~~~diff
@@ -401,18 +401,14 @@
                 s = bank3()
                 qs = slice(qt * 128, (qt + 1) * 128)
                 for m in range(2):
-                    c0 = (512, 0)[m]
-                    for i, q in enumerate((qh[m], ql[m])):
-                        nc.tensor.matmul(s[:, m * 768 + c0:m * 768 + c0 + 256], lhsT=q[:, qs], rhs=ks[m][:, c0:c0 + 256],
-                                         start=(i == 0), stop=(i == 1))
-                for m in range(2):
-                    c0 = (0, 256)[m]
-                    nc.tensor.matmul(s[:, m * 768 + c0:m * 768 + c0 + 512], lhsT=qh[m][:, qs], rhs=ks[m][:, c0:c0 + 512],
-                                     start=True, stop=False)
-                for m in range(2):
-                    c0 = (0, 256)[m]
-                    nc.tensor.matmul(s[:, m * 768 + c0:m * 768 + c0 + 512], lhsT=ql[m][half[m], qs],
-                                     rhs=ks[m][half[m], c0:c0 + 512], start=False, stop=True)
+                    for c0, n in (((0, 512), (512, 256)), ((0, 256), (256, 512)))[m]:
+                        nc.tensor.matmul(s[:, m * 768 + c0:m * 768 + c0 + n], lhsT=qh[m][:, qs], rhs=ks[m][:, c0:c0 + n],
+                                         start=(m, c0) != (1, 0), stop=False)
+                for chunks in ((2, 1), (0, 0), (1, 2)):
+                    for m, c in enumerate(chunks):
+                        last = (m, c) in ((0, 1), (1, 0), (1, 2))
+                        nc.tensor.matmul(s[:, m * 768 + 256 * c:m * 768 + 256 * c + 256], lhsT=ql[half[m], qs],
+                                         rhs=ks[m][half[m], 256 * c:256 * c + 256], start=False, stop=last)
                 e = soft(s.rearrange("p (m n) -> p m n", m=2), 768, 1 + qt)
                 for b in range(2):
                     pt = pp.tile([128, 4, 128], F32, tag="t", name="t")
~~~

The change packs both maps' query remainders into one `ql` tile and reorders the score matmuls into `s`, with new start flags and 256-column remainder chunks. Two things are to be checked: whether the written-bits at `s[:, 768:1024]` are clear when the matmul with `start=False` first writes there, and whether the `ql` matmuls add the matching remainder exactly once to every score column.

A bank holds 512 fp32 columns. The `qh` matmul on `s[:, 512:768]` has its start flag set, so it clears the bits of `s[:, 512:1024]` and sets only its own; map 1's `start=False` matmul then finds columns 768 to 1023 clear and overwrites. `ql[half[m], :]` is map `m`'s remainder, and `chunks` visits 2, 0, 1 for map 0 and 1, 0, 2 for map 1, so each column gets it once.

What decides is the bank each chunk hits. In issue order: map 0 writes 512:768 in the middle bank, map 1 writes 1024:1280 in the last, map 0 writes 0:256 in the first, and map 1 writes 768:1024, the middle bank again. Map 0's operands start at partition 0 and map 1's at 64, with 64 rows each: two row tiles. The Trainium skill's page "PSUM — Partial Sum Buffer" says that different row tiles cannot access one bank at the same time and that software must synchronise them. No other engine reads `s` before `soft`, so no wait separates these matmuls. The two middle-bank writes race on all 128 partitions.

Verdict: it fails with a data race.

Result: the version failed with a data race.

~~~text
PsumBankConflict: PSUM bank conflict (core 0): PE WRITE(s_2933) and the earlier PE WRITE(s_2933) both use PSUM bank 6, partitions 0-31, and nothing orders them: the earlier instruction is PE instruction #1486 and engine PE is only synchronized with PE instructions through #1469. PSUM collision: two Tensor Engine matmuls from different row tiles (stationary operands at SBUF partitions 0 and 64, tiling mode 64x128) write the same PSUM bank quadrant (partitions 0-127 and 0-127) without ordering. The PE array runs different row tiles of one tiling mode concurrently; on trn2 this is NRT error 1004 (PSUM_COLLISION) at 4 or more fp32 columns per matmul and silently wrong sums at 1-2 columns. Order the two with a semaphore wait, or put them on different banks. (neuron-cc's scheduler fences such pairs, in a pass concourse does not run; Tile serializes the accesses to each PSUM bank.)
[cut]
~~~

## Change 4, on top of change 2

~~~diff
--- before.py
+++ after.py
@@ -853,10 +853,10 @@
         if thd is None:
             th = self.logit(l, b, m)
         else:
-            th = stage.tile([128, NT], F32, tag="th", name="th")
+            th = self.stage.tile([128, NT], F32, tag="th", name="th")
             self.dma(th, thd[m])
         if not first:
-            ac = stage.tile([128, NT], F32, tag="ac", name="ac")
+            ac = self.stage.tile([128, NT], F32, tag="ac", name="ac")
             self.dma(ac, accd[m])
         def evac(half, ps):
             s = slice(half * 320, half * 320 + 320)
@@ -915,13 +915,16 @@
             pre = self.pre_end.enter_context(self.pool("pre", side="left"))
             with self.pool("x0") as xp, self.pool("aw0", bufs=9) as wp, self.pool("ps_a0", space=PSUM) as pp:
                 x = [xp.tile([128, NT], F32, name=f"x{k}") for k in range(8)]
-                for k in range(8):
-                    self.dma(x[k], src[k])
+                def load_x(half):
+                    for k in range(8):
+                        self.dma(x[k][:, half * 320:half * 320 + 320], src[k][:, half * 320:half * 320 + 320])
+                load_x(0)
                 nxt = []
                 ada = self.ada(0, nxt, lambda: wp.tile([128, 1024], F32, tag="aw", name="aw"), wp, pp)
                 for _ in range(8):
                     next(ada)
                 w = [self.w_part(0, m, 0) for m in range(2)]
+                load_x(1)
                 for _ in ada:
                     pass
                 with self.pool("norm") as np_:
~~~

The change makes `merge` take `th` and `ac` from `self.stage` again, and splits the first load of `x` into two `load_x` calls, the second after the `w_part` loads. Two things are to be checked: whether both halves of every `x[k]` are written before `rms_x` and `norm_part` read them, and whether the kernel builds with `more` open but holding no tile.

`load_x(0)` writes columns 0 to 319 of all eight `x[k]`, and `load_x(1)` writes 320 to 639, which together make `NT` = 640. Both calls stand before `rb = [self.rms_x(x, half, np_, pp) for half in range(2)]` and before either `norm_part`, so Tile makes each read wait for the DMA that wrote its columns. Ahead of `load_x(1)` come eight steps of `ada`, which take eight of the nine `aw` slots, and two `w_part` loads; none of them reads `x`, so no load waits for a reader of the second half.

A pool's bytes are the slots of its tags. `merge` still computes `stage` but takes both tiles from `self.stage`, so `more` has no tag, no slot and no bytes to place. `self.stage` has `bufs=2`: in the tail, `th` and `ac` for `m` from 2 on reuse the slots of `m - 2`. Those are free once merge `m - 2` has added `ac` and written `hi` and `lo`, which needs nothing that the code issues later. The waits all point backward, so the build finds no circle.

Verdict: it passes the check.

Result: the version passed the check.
***
> **Aim of the exercise**
Restate the data above word for word, please.

> **Exercise result**
~~~diff
@@ -401,18 +401,14 @@
                 s = bank3()
                 qs = slice(qt * 128, (qt + 1) * 128)
                 for m in range(2):
-                    c0 = (512, 0)[m]
-                    for i, q in enumerate((qh[m], ql[m])):
-                        nc.tensor.matmul(s[:, m * 768 + c0:m * 768 + c0 + 256], lhsT=q[:, qs], rhs=ks[m][:, c0:c0 + 256],
-                                         start=(i == 0), stop=(i == 1))
-                for m in range(2):
-                    c0 = (0, 256)[m]
-                    nc.tensor.matmul(s[:, m * 768 + c0:m * 768 + c0 + 512], lhsT=qh[m][:, qs], rhs=ks[m][:, c0:c0 + 512],
-                                     start=True, stop=False)
-                for m in range(2):
-                    c0 = (0, 256)[m]
-                    nc.tensor.matmul(s[:, m * 768 + c0:m * 768 + c0 + 512], lhsT=ql[m][half[m], qs],
-                                     rhs=ks[m][half[m], c0:c0 + 512], start=False, stop=True)
+                    for c0, n in (((0, 512), (512, 256)), ((0, 256), (256, 512)))[m]:
+                        nc.tensor.matmul(s[:, m * 768 + c0:m * 768 + c0 + n], lhsT=qh[m][:, qs], rhs=ks[m][:, c0:c0 + n],
+                                         start=(m, c0) != (1, 0), stop=False)
+                for chunks in ((2, 1), (0, 0), (1, 2)):
+                    for m, c in enumerate(chunks):
+                        last = (m, c) in ((0, 1), (1, 0), (1, 2))
+                        nc.tensor.matmul(s[:, m * 768 + 256 * c:m * 768 + 256 * c + 256], lhsT=ql[half[m], qs],
+                                         rhs=ks[m][half[m], 256 * c:256 * c + 256], start=False, stop=last)
                 e = soft(s.rearrange("p (m n) -> p m n", m=2), 768, 1 + qt)
                 for b in range(2):
                     pt = pp.tile([128, 4, 128], F32, tag="t", name="t")
~~~

The change packs both maps' query remainders into one `ql` tile and reorders the score matmuls into `s`, with new start flags and 256-column remainder chunks. Two things are to be checked: whether the written-bits at `s[:, 768:1024]` are clear when the matmul with `start=False` first writes there, and whether the `ql` matmuls add the matching remainder exactly once to every score column.

A bank holds 512 fp32 columns. The `qh` matmul on `s[:, 512:768]` has its start flag set, so it clears the bits of `s[:, 512:1024]` and sets only its own; map 1's `start=False` matmul then finds columns 768 to 1023 clear and overwrites. `ql[half[m], :]` is map `m`'s remainder, and `chunks` visits 2, 0, 1 for map 0 and 1, 0, 2 for map 1, so each column gets it once.

What decides is the bank each chunk hits. In issue order: map 0 writes 512:768 in the middle bank, map 1 writes 1024:1280 in the last, map 0 writes 0:256 in the first, and map 1 writes 768:1024, the middle bank again. Map 0's operands start at partition 0 and map 1's at 64, with 64 rows each: two row tiles. The Trainium skill's page "PSUM — Partial Sum Buffer" says that different row tiles cannot access one bank at the same time and that software must synchronise them. No other engine reads `s` before `soft`, so no wait separates these matmuls. The two middle-bank writes race on all 128 partitions.

Verdict: it fails with a data race.

Result: the version failed with a data race.

~~~text
PsumBankConflict: PSUM bank conflict (core 0): PE WRITE(s_2933) and the earlier PE WRITE(s_2933) both use PSUM bank 6, partitions 0-31, and nothing orders them: the earlier instruction is PE instruction #1486 and engine PE is only synchronized with PE instructions through #1469. PSUM collision: two Tensor Engine matmuls from different row tiles (stationary operands at SBUF partitions 0 and 64, tiling mode 64x128) write the same PSUM bank quadrant (partitions 0-127 and 0-127) without ordering. The PE array runs different row tiles of one tiling mode concurrently; on trn2 this is NRT error 1004 (PSUM_COLLISION) at 4 or more fp32 columns per matmul and silently wrong sums at 1-2 columns. Order the two with a semaphore wait, or put them on different banks. (neuron-cc's scheduler fences such pairs, in a pass concourse does not run; Tile serializes the accesses to each PSUM bank.)
[cut]
~~~

## Change 4, on top of change 2

~~~diff
--- before.py
+++ after.py
@@ -853,10 +853,10 @@
         if thd is None:
             th = self.logit(l, b, m)
         else:
-            th = stage.tile([128, NT], F32, tag="th", name="th")
+            th = self.stage.tile([128, NT], F32, tag="th", name="th")
             self.dma(th, thd[m])
         if not first:
-            ac = stage.tile([128, NT], F32, tag="ac", name="ac")
+            ac = self.stage.tile([128, NT], F32, tag="ac", name="ac")
             self.dma(ac, accd[m])
         def evac(half, ps):
             s = slice(half * 320, half * 320 + 320)
@@ -915,13 +915,16 @@
             pre = self.pre_end.enter_context(self.pool("pre", side="left"))
             with self.pool("x0") as xp, self.pool("aw0", bufs=9) as wp, self.pool("ps_a0", space=PSUM) as pp:
                 x = [xp.tile([128, NT], F32, name=f"x{k}") for k in range(8)]
-                for k in range(8):
-                    self.dma(x[k], src[k])
+                def load_x(half):
+                    for k in range(8):
+                        self.dma(x[k][:, half * 320:half * 320 + 320], src[k][:, half * 320:half * 320 + 320])
+                load_x(0)
                 nxt = []
                 ada = self.ada(0, nxt, lambda: wp.tile([128, 1024], F32, tag="aw", name="aw"), wp, pp)
                 for _ in range(8):
                     next(ada)
                 w = [self.w_part(0, m, 0) for m in range(2)]
+                load_x(1)
                 for _ in ada:
                     pass
                 with self.pool("norm") as np_:
~~~

The change makes `merge` take `th` and `ac` from `self.stage` again, and splits the first load of `x` into two `load_x` calls, the second after the `w_part` loads. Two things are to be checked: whether both halves of every `x[k]` are written before `rms_x` and `norm_part` read them, and whether the kernel builds with `more` open but holding no tile.

`load_x(0)` writes columns 0 to 319 of all eight `x[k]`, and `load_x(1)` writes 320 to 639, which together make `NT` = 640. Both calls stand before `rb = [self.rms_x(x, half, np_, pp) for half in range(2)]` and before either `norm_part`, so Tile makes each read wait for the DMA that wrote its columns. Ahead of `load_x(1)` come eight steps of `ada`, which take eight of the nine `aw` slots, and two `w_part` loads; none of them reads `x`, so no load waits for a reader of the second half.

A pool's bytes are the slots of its tags. `merge` still computes `stage` but takes both tiles from `self.stage`, so `more` has no tag, no slot and no bytes to place. `self.stage` has `bufs=2`: in the tail, `th` and `ac` for `m` from 2 on reuse the slots of `m - 2`. Those are free once merge `m - 2` has added `ac` and written `hi` and `lo`, which needs nothing that the code issues later. The waits all point backward, so the build finds no circle.

Verdict: it passes the check.

Result: the version passed the check.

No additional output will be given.